**INSTRUCTIONS TO FOLLOW**
Could you filter the records below and keep only the lines with the word "into"?

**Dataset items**
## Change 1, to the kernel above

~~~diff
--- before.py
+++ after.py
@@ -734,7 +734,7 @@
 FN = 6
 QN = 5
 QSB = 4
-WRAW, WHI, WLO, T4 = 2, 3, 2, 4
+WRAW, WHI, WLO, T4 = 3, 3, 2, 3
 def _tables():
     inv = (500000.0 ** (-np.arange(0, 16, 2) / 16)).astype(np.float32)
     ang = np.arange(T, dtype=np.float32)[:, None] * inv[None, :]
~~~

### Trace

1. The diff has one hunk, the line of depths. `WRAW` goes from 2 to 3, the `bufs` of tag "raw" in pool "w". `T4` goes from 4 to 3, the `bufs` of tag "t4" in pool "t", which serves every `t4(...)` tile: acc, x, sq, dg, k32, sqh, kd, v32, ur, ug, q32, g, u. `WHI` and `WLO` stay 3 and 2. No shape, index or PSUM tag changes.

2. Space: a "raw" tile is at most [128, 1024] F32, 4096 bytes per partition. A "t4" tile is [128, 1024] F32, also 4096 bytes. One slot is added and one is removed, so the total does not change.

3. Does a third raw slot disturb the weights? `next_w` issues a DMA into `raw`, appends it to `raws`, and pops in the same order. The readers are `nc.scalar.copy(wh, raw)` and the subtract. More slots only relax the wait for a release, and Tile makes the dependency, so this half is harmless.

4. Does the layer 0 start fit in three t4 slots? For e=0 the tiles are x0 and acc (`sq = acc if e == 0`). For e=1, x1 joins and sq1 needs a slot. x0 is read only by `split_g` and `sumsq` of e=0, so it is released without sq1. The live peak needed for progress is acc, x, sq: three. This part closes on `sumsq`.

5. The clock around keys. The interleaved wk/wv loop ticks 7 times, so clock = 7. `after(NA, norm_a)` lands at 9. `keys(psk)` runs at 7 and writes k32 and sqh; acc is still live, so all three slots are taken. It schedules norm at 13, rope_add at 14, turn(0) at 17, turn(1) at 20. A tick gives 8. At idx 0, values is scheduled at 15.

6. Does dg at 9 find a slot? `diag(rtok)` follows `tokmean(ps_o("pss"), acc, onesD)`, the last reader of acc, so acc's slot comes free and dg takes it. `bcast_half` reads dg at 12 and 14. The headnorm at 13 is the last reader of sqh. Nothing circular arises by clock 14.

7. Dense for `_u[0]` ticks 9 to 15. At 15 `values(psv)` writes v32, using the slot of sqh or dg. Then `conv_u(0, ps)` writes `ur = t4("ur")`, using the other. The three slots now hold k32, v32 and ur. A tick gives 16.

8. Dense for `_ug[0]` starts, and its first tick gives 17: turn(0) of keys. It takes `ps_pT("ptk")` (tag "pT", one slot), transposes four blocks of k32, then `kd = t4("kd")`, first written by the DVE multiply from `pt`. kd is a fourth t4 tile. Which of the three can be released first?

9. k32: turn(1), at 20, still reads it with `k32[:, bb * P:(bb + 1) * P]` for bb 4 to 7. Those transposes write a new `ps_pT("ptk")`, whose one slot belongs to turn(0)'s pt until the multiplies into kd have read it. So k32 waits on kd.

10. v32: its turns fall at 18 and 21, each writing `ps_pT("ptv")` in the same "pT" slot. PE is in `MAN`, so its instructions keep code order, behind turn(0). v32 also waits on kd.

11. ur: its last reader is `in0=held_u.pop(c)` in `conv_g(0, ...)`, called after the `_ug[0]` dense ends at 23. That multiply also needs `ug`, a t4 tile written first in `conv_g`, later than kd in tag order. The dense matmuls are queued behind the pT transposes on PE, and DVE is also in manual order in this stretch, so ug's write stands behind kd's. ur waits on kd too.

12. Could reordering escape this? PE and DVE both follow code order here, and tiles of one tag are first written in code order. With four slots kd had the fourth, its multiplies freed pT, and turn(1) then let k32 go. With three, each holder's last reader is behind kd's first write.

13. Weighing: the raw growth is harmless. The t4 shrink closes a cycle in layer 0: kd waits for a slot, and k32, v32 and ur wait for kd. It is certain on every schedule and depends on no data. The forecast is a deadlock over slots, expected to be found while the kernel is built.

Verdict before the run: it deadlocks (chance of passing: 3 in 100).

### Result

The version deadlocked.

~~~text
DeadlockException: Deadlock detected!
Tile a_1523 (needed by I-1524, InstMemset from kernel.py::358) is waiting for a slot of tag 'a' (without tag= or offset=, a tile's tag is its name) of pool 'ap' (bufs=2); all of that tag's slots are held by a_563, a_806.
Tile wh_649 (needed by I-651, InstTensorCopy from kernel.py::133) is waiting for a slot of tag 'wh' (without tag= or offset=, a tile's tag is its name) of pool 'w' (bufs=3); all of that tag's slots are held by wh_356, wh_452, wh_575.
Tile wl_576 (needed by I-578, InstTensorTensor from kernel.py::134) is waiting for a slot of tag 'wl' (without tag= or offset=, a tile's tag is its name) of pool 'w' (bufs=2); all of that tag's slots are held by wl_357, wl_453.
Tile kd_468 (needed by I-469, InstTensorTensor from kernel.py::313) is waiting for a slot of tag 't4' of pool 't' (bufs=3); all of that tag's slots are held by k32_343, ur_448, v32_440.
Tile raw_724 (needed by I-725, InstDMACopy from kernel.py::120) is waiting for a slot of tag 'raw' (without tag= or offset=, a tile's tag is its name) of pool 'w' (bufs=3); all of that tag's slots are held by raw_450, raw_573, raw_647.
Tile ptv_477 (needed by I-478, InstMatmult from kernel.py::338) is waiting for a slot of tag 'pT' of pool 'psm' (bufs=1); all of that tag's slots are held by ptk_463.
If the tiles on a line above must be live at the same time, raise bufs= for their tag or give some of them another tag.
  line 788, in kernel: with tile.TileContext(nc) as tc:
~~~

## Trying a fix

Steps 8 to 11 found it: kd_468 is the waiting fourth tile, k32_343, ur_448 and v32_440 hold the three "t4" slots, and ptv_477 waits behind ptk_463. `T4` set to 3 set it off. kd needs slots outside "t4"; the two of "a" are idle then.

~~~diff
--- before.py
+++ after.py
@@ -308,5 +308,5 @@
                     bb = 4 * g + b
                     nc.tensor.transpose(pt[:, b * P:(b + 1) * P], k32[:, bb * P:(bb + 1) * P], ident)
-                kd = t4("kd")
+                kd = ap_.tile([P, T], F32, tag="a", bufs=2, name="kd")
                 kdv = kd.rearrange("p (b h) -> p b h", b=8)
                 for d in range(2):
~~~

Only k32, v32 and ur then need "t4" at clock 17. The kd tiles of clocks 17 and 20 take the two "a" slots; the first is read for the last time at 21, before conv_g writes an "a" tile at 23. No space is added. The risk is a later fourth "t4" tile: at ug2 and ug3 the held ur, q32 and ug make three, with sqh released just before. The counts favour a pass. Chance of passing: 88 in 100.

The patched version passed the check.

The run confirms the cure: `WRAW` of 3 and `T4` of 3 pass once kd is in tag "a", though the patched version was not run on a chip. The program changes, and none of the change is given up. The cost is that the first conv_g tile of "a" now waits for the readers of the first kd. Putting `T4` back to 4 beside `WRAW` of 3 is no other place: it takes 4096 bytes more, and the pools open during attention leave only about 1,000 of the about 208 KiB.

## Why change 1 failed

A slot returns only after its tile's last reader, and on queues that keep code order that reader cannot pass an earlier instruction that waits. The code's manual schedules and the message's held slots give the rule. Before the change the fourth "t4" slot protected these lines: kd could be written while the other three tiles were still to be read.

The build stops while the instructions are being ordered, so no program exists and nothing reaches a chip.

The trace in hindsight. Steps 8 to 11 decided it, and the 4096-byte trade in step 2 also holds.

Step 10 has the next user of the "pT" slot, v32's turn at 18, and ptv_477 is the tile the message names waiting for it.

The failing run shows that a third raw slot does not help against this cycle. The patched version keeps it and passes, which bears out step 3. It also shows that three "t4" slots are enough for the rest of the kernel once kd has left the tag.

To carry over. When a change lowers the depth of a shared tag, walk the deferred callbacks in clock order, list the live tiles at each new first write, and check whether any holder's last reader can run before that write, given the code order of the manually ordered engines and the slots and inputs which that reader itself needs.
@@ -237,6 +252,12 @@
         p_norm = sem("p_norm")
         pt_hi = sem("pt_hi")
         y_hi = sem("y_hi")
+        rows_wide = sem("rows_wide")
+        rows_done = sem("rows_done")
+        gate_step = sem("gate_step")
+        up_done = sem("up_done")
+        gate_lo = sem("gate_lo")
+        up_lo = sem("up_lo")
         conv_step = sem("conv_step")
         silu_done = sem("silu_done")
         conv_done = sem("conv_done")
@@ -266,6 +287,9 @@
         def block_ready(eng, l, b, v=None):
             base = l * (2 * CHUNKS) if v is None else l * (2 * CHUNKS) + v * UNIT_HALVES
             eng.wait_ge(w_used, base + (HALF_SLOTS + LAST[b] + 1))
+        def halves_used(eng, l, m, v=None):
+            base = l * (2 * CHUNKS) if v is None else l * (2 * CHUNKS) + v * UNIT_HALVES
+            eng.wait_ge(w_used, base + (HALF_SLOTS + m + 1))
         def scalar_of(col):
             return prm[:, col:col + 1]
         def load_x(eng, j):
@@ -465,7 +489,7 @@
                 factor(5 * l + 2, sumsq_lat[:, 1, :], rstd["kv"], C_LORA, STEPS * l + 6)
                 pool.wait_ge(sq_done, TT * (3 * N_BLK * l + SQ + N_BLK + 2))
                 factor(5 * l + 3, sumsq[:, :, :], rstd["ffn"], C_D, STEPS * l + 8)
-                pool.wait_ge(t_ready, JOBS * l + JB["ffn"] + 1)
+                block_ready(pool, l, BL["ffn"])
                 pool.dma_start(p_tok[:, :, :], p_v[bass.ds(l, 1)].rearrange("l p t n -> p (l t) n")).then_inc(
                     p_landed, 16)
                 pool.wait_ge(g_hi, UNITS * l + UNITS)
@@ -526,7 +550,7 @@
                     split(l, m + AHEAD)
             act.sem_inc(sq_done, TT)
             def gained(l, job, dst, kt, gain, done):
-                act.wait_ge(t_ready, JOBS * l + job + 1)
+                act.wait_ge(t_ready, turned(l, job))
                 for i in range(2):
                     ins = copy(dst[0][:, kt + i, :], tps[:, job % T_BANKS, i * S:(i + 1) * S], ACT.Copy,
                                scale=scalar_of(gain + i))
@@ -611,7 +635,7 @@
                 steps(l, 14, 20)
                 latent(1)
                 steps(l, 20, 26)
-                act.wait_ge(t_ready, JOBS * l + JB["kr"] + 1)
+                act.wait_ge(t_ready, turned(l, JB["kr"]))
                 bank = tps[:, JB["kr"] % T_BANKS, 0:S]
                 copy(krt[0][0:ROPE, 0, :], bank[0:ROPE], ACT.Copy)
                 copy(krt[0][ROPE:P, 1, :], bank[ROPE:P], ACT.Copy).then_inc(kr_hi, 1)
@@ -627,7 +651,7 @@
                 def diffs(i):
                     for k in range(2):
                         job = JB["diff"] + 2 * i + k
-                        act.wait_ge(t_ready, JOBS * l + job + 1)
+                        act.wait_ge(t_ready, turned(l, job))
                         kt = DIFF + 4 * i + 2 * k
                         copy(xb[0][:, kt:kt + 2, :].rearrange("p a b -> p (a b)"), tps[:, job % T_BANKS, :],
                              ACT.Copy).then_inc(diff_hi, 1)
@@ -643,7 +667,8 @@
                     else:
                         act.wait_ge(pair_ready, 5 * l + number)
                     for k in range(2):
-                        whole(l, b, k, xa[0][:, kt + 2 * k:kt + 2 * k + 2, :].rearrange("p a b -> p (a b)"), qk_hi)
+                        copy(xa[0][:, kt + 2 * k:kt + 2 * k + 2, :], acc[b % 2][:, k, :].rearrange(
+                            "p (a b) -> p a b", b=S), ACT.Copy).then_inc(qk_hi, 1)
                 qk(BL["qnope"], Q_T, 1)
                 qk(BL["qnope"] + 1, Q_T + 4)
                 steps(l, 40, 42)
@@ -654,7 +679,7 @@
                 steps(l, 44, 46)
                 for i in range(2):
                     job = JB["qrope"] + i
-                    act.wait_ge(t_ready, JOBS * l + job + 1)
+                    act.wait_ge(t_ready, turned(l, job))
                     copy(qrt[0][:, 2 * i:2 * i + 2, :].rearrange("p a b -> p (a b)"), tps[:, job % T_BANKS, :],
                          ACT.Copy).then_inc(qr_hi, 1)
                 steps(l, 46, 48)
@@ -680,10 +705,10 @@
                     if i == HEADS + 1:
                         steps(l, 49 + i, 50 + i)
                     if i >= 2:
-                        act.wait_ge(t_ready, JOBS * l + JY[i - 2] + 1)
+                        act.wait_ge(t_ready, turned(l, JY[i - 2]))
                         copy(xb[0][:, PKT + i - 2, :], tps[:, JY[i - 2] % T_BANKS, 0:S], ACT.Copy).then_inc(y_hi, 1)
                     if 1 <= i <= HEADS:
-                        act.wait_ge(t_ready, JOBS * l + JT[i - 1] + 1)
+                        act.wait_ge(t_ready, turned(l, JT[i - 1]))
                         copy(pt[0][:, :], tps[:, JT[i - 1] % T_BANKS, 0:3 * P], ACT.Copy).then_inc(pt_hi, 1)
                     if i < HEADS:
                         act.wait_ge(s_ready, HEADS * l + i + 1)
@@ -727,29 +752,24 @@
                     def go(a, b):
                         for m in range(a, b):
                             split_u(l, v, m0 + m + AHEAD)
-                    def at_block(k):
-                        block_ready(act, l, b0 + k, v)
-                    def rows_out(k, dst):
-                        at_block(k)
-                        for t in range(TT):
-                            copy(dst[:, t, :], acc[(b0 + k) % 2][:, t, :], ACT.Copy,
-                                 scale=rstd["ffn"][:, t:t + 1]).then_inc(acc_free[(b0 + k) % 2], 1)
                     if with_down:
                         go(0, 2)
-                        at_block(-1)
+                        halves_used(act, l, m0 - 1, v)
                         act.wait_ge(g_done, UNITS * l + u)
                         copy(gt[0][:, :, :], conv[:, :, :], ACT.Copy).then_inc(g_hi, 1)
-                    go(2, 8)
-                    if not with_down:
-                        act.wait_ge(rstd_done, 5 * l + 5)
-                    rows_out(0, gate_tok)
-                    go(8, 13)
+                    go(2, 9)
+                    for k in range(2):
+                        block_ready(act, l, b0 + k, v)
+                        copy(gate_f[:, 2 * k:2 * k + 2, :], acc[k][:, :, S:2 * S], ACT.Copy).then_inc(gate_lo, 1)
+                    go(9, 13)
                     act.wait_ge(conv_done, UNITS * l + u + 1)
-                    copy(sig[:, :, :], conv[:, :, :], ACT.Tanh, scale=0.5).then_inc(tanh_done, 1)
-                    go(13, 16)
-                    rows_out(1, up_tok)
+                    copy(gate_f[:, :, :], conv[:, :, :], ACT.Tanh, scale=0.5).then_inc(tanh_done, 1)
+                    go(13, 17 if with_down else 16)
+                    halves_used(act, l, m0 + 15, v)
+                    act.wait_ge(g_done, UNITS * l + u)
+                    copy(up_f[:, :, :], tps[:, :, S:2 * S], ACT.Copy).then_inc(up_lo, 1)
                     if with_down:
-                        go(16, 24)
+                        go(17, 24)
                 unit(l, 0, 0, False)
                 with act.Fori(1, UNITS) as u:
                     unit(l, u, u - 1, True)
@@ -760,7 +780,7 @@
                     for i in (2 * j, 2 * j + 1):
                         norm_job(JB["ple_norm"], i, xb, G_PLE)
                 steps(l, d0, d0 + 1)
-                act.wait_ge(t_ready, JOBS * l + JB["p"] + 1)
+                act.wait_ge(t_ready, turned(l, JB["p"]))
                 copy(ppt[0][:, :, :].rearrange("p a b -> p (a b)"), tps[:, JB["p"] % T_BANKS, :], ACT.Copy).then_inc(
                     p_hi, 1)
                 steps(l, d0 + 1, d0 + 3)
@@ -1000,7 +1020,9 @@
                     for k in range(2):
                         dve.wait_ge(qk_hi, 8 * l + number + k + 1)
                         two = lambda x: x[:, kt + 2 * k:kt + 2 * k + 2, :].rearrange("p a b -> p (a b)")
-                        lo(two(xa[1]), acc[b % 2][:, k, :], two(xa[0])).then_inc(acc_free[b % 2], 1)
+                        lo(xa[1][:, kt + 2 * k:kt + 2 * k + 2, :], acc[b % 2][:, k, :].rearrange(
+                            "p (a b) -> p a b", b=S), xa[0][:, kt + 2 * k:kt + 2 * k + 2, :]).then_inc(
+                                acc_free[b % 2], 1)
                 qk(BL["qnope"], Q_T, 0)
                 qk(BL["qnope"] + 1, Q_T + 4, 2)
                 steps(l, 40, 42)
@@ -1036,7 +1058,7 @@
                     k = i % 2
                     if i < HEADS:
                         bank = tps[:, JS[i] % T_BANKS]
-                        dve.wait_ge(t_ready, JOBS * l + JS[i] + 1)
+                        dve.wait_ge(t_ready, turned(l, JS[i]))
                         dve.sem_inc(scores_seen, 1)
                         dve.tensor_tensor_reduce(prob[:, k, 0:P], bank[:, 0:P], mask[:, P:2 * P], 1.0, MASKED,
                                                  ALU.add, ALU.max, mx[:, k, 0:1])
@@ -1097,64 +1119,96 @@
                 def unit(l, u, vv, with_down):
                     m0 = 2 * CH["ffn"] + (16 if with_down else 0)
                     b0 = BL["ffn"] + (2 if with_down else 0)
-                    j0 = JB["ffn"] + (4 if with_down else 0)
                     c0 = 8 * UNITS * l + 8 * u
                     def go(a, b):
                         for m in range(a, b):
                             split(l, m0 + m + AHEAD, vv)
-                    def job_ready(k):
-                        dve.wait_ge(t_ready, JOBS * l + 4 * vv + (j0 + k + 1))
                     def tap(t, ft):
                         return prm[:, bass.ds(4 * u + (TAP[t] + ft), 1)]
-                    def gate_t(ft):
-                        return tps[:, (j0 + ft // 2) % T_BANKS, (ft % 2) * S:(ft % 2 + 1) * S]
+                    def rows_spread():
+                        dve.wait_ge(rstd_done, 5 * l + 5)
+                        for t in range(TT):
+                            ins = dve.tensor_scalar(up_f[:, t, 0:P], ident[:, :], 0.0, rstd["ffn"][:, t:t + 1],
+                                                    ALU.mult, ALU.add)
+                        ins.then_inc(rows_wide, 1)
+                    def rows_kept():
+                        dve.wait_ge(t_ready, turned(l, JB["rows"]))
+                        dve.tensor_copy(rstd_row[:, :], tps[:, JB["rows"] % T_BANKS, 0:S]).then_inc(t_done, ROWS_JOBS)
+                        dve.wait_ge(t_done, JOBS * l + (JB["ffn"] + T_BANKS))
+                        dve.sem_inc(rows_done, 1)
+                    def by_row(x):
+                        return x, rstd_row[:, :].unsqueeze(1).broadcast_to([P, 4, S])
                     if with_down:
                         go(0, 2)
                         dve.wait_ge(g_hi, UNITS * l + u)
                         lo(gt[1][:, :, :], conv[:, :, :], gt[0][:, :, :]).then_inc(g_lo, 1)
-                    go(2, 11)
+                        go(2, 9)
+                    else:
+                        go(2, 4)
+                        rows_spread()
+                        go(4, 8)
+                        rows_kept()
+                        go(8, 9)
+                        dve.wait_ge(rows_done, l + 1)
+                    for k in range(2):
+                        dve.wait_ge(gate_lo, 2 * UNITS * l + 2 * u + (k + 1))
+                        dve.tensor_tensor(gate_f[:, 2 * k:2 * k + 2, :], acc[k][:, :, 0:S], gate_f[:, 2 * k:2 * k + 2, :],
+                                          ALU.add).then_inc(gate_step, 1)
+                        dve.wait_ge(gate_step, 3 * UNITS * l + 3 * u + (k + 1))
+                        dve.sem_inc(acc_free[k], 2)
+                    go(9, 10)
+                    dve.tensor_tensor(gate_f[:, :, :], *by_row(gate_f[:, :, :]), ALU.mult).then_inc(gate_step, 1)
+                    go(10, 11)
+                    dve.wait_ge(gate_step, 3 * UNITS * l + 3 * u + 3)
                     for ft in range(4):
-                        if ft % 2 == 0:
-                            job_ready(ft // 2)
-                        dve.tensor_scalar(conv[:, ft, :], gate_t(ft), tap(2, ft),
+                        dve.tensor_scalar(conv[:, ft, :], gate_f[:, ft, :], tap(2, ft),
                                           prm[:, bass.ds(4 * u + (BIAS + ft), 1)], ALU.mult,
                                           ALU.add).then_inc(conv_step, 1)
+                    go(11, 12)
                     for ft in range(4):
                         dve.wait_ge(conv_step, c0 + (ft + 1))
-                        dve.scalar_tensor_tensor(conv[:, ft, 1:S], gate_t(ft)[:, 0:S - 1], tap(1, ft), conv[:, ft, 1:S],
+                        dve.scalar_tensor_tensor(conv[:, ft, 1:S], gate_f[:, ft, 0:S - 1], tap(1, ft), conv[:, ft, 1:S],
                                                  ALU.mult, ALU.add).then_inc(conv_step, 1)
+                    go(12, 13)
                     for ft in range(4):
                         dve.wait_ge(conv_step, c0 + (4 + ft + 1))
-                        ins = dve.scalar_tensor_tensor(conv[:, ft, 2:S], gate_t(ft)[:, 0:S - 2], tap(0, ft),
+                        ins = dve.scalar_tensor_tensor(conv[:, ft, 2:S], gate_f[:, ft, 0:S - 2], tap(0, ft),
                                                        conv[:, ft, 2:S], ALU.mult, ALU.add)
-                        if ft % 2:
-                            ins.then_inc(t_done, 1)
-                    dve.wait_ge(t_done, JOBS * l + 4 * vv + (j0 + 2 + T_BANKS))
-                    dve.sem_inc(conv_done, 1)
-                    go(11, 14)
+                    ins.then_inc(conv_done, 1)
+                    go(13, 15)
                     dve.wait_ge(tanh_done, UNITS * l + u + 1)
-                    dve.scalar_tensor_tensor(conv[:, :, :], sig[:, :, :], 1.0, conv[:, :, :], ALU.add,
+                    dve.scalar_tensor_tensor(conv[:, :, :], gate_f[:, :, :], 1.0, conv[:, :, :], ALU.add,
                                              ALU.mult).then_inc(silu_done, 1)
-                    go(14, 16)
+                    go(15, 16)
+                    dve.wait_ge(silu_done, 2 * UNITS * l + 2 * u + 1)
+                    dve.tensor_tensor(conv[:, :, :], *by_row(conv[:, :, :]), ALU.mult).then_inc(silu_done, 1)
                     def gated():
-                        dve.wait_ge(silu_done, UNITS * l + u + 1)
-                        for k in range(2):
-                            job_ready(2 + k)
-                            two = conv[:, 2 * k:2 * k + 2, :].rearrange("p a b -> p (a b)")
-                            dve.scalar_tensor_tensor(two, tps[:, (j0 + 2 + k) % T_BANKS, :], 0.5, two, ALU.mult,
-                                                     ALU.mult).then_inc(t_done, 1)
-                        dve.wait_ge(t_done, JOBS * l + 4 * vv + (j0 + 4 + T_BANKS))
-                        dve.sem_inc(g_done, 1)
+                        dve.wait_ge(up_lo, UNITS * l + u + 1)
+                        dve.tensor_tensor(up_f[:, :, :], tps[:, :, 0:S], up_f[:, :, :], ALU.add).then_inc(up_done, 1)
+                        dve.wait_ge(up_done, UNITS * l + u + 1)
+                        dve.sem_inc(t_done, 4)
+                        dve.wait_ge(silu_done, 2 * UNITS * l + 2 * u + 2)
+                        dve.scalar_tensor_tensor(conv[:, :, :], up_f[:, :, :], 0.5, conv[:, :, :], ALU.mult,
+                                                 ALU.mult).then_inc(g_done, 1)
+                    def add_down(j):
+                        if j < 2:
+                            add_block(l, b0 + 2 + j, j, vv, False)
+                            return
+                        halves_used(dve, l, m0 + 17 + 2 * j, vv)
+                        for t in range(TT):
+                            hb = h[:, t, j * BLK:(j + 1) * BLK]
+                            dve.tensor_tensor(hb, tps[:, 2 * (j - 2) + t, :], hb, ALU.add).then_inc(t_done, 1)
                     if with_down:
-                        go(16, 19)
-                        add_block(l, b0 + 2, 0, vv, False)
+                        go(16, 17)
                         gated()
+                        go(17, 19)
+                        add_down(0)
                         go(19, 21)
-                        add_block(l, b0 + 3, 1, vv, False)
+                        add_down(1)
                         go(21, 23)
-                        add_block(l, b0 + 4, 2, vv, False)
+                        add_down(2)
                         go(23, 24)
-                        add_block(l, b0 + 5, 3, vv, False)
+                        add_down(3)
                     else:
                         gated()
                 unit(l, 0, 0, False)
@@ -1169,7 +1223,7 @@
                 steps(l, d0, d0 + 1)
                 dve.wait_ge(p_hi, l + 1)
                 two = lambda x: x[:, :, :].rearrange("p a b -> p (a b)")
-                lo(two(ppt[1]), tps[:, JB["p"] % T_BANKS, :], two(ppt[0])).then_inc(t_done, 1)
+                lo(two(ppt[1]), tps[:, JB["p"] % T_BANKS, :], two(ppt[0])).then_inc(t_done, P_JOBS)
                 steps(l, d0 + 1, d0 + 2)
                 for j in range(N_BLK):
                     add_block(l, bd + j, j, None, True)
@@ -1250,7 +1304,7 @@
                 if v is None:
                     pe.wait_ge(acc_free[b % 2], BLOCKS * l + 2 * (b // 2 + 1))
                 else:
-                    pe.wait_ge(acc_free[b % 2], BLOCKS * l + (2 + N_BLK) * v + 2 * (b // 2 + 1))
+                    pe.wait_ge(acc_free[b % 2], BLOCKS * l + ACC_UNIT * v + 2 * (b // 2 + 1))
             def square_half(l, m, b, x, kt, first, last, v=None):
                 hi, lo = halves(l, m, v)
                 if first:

**THE COMPLETED TASK**
3. Does a third raw slot disturb the weights? `next_w` issues a DMA into `raw`, appends it to `raws`, and pops in the same order. The readers are `nc.scalar.copy(wh, raw)` and the subtract. More slots only relax the wait for a release, and Tile makes the dependency, so this half is harmless.
9. k32: turn(1), at 20, still reads it with `k32[:, bb * P:(bb + 1) * P]` for bb 4 to 7. Those transposes write a new `ps_pT("ptk")`, whose one slot belongs to turn(0)'s pt until the multiplies into kd have read it. So k32 waits on kd.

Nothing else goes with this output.